---------- MATERIAL FOR THIS TASK

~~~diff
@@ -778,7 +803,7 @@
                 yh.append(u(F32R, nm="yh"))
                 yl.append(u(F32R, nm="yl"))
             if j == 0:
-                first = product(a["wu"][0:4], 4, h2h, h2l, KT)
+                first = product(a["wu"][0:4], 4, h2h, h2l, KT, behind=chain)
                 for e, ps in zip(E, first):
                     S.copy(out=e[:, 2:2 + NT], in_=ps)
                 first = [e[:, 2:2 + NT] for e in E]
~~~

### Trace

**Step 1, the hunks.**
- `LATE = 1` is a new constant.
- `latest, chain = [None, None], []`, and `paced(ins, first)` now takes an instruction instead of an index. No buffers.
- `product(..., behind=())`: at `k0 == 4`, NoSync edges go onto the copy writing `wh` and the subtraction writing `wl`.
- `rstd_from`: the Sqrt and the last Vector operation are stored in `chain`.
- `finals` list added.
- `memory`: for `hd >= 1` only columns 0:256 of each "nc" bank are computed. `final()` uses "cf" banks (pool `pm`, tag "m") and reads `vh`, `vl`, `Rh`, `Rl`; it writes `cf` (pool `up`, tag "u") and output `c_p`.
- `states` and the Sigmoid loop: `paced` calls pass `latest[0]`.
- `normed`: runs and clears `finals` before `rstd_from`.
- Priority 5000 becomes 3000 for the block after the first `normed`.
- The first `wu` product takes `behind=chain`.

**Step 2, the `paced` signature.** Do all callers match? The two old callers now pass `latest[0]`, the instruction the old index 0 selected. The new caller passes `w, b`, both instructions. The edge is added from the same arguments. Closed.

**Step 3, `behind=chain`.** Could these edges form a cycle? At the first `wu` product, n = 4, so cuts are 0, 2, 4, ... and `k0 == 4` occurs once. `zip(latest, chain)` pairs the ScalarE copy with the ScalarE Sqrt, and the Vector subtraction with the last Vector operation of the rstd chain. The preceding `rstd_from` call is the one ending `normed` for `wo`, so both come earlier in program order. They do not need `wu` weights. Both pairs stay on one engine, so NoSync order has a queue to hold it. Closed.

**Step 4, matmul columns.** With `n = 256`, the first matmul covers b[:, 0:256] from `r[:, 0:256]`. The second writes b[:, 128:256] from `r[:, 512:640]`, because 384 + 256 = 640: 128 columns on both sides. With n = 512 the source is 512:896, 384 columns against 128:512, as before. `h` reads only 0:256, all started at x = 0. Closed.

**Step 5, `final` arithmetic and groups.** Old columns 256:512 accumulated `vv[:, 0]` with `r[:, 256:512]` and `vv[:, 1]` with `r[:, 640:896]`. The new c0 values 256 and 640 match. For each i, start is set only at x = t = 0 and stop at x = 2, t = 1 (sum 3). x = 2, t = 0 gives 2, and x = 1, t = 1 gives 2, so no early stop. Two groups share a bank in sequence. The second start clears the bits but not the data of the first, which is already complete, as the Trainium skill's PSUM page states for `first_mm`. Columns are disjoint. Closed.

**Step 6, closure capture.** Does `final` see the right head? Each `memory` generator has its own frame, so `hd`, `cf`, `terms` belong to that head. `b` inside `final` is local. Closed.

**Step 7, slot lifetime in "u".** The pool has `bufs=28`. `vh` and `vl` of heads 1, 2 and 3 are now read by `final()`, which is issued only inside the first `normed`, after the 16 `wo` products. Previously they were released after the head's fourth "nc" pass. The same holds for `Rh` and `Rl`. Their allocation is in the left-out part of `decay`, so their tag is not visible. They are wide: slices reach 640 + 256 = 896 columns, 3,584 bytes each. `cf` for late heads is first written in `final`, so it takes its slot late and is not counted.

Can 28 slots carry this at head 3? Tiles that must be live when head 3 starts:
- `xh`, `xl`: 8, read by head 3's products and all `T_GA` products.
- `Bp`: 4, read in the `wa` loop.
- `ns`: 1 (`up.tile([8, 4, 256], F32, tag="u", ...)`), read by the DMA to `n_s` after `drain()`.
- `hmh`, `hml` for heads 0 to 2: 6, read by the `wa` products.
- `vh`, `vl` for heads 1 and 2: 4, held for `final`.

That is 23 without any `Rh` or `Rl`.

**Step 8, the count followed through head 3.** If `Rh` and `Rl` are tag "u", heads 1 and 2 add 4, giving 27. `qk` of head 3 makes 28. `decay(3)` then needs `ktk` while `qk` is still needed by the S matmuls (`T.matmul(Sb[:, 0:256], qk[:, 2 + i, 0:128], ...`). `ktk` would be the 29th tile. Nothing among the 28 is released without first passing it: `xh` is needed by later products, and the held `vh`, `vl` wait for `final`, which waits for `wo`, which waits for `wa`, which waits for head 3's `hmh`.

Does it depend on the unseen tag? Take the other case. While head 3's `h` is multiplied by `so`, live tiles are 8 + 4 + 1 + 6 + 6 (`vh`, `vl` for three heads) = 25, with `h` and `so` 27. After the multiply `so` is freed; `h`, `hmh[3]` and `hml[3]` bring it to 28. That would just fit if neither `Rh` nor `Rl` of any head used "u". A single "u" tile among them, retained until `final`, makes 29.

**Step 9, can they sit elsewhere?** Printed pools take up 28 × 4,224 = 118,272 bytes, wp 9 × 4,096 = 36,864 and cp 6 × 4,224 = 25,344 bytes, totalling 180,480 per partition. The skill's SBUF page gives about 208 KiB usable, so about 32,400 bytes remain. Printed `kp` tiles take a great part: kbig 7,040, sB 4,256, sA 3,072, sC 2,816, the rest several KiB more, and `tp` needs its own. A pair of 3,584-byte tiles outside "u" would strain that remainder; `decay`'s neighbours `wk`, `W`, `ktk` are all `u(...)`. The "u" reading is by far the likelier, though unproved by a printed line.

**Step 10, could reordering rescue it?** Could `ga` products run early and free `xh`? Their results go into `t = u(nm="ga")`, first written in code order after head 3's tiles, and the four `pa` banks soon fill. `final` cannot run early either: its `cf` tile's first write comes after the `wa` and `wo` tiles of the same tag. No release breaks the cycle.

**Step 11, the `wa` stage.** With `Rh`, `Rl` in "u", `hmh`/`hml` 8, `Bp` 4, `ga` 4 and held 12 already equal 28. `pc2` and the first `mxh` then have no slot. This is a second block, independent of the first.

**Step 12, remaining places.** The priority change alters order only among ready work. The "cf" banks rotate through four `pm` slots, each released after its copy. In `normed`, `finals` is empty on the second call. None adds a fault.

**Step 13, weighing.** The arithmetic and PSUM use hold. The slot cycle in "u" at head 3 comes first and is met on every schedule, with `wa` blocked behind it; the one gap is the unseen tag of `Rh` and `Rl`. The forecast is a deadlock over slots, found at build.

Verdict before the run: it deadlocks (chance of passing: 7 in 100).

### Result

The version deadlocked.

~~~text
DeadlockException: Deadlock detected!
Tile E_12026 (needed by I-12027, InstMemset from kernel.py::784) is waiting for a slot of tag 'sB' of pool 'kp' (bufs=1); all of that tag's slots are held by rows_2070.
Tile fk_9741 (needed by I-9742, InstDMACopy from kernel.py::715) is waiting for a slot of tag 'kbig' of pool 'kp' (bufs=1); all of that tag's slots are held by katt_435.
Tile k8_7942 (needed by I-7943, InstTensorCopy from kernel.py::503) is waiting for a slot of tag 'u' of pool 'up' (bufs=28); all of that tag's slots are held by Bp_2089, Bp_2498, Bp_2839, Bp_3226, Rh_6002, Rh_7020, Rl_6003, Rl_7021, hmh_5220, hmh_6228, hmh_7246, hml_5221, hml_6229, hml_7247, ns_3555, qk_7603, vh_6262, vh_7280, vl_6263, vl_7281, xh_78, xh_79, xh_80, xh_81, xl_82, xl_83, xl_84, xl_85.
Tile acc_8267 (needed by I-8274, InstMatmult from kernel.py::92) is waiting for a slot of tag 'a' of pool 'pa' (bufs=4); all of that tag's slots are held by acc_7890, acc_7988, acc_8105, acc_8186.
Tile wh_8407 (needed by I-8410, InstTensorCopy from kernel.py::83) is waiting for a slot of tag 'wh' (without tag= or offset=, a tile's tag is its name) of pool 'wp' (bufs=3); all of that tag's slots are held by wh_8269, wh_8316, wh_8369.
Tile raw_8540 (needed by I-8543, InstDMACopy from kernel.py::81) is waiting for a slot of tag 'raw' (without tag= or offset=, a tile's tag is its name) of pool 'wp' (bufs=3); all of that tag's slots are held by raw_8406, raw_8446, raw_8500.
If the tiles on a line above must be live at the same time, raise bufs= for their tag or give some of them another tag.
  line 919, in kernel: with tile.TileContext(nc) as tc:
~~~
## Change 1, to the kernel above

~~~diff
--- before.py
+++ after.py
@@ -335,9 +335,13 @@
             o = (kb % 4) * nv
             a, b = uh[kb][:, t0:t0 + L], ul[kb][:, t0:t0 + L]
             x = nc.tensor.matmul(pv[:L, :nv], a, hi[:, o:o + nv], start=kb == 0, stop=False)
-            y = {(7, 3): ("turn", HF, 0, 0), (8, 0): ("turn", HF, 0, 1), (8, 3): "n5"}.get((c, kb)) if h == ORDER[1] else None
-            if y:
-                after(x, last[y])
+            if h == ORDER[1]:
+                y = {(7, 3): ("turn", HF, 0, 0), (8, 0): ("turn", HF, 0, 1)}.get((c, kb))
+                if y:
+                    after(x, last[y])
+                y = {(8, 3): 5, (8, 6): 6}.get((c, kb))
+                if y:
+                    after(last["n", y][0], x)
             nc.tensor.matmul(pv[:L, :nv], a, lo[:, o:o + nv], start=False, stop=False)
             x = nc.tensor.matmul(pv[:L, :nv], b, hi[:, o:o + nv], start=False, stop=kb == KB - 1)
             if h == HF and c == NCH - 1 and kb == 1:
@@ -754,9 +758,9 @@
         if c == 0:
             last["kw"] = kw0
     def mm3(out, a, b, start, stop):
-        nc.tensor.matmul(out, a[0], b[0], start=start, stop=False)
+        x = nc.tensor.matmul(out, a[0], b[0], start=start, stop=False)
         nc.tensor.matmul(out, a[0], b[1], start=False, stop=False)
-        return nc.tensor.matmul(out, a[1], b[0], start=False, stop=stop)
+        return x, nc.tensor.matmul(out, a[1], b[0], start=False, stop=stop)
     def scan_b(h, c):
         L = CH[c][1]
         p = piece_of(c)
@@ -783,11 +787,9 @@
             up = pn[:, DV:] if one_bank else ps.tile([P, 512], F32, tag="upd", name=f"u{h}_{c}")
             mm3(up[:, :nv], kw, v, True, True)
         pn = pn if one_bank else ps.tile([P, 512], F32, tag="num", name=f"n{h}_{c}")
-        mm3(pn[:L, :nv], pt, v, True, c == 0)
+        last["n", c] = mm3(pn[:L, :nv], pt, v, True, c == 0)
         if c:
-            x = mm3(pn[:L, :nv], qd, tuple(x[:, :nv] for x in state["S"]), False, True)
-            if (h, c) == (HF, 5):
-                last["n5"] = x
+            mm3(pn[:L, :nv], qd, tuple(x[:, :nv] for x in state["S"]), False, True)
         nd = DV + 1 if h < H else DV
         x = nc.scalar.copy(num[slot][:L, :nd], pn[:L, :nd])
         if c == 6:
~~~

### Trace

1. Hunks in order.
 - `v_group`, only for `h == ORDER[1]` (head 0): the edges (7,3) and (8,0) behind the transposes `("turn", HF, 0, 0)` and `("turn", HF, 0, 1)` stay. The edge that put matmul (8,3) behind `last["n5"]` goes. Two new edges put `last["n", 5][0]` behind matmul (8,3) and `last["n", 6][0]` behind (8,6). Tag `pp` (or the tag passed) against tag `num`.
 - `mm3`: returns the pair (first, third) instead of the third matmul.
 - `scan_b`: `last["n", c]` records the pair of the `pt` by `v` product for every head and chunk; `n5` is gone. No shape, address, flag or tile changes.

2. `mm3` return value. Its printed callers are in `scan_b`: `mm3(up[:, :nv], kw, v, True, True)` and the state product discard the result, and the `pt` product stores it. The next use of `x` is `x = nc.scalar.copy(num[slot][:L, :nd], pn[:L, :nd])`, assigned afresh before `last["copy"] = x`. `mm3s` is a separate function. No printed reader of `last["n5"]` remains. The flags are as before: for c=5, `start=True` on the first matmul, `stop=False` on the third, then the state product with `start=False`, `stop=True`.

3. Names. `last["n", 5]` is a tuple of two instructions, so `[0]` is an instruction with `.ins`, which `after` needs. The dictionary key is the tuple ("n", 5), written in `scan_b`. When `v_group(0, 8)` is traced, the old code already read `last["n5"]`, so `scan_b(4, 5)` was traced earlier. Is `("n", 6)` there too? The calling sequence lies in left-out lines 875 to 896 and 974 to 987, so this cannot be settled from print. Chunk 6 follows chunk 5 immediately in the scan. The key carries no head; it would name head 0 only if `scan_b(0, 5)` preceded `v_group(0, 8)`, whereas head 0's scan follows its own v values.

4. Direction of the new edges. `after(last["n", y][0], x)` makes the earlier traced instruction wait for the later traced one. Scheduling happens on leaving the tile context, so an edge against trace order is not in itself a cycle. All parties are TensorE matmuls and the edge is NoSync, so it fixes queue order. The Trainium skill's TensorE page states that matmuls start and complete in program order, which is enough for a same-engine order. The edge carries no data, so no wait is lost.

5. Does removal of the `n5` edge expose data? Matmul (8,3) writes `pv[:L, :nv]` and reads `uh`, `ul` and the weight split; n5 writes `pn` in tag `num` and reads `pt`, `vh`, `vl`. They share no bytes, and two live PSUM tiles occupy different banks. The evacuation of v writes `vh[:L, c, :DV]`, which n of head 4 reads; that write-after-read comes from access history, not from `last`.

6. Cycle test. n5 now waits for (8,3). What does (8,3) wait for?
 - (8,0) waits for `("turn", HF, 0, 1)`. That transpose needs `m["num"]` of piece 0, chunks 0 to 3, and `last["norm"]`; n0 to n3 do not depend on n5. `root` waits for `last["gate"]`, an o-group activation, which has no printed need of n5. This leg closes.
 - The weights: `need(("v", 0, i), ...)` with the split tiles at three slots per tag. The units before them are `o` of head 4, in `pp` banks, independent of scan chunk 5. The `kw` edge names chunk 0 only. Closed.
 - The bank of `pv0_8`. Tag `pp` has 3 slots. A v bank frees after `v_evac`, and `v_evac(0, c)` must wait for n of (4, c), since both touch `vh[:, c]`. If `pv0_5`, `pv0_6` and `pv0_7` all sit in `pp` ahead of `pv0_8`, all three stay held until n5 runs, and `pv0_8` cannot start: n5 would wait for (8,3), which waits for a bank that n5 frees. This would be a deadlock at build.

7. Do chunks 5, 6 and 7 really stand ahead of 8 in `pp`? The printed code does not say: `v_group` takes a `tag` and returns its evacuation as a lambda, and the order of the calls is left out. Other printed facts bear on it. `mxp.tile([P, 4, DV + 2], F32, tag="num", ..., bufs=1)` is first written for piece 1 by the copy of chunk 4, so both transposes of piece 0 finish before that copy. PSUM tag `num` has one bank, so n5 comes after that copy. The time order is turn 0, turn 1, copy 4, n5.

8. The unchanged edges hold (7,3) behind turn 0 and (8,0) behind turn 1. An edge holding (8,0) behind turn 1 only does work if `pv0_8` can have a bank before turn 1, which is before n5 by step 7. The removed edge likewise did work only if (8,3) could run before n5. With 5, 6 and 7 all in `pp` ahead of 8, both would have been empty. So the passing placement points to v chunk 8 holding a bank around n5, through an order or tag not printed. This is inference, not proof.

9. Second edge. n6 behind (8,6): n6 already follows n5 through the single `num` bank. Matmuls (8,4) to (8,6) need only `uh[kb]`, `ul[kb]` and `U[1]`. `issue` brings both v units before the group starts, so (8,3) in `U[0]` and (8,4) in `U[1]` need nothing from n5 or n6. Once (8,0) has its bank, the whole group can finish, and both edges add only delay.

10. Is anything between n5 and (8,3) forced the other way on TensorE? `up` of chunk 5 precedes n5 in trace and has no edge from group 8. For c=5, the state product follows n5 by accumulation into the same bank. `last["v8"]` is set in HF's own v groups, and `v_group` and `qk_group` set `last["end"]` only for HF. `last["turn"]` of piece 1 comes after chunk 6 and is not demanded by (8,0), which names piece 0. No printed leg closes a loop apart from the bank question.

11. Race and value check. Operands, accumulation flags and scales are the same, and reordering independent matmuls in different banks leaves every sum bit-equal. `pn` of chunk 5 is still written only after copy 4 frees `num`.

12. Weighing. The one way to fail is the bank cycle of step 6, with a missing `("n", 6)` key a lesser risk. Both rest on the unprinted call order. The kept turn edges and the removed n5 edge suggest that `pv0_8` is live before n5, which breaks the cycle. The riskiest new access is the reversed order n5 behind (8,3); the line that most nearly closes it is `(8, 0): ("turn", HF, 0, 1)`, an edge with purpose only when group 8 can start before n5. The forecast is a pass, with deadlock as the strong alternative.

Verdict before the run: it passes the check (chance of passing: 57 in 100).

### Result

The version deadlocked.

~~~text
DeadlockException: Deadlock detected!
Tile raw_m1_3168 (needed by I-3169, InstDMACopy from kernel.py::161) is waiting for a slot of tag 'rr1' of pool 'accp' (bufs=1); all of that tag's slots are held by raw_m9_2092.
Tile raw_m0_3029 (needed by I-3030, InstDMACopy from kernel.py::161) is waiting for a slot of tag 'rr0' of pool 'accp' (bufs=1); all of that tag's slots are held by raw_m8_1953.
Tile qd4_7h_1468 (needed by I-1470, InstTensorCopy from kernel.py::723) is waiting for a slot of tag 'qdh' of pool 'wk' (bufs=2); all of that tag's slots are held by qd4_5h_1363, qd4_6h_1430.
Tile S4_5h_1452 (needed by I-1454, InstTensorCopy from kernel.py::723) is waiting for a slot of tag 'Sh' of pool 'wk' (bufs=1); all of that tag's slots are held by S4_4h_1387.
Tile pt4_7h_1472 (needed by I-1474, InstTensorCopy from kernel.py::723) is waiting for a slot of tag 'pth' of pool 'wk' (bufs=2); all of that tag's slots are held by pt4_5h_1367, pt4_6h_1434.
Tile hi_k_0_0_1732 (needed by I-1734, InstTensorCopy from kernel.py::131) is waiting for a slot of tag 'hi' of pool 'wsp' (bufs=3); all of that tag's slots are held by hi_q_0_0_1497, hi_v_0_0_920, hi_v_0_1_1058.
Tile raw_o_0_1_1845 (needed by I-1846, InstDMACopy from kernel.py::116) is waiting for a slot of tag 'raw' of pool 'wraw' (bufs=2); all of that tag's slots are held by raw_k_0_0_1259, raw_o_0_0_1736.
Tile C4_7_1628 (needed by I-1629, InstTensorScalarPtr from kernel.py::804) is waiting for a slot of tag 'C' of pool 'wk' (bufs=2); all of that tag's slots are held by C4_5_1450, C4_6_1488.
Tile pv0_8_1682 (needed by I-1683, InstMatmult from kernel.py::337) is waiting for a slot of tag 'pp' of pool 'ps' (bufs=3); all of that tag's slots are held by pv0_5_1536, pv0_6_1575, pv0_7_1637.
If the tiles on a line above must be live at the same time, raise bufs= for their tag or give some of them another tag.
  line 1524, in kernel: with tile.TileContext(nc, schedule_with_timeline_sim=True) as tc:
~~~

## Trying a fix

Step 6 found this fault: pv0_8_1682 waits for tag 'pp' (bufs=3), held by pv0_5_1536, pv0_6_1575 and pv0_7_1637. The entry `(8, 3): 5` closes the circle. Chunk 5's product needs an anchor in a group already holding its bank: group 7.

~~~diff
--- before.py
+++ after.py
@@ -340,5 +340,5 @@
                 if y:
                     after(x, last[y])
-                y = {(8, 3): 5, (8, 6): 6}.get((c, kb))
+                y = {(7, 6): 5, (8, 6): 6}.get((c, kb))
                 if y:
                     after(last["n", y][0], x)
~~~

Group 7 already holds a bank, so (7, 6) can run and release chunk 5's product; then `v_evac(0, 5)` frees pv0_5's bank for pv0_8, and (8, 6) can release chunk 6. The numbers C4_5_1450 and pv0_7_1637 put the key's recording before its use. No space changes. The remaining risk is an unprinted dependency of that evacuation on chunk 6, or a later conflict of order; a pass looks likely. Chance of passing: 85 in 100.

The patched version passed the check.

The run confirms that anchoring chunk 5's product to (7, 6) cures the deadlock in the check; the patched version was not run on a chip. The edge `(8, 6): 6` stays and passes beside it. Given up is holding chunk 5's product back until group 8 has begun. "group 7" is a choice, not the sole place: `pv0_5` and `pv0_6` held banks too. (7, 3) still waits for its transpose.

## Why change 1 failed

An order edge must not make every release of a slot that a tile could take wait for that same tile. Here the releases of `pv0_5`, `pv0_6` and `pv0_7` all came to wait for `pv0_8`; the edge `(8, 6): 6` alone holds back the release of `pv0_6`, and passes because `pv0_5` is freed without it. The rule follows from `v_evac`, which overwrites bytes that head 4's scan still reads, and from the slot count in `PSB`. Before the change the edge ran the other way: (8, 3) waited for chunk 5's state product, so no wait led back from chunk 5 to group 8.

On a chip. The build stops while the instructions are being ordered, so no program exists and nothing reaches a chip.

--------------------

▶ ACTION ITEM:
Restate word for word the entries above, starting at the line with "for heads 1" and ending at the line with "a printed line.", inclusive, and no others.

▶ ANSWER SPACE:
- `vh`, `vl` for heads 1 and 2: 4, held for `final`.

That is 23 without any `Rh` or `Rl`.

**Step 8, the count followed through head 3.** If `Rh` and `Rl` are tag "u", heads 1 and 2 add 4, giving 27. `qk` of head 3 makes 28. `decay(3)` then needs `ktk` while `qk` is still needed by the S matmuls (`T.matmul(Sb[:, 0:256], qk[:, 2 + i, 0:128], ...`). `ktk` would be the 29th tile. Nothing among the 28 is released without first passing it: `xh` is needed by later products, and the held `vh`, `vl` wait for `final`, which waits for `wo`, which waits for `wa`, which waits for head 3's `hmh`.

Does it depend on the unseen tag? Take the other case. While head 3's `h` is multiplied by `so`, live tiles are 8 + 4 + 1 + 6 + 6 (`vh`, `vl` for three heads) = 25, with `h` and `so` 27. After the multiply `so` is freed; `h`, `hmh[3]` and `hml[3]` bring it to 28. That would just fit if neither `Rh` nor `Rl` of any head used "u". A single "u" tile among them, retained until `final`, makes 29.

**Step 9, can they sit elsewhere?** Printed pools take up 28 × 4,224 = 118,272 bytes, wp 9 × 4,096 = 36,864 and cp 6 × 4,224 = 25,344 bytes, totalling 180,480 per partition. The skill's SBUF page gives about 208 KiB usable, so about 32,400 bytes remain. Printed `kp` tiles take a great part: kbig 7,040, sB 4,256, sA 3,072, sC 2,816, the rest several KiB more, and `tp` needs its own. A pair of 3,584-byte tiles outside "u" would strain that remainder; `decay`'s neighbours `wk`, `W`, `ktk` are all `u(...)`. The "u" reading is by far the likelier, though unproved by a printed line.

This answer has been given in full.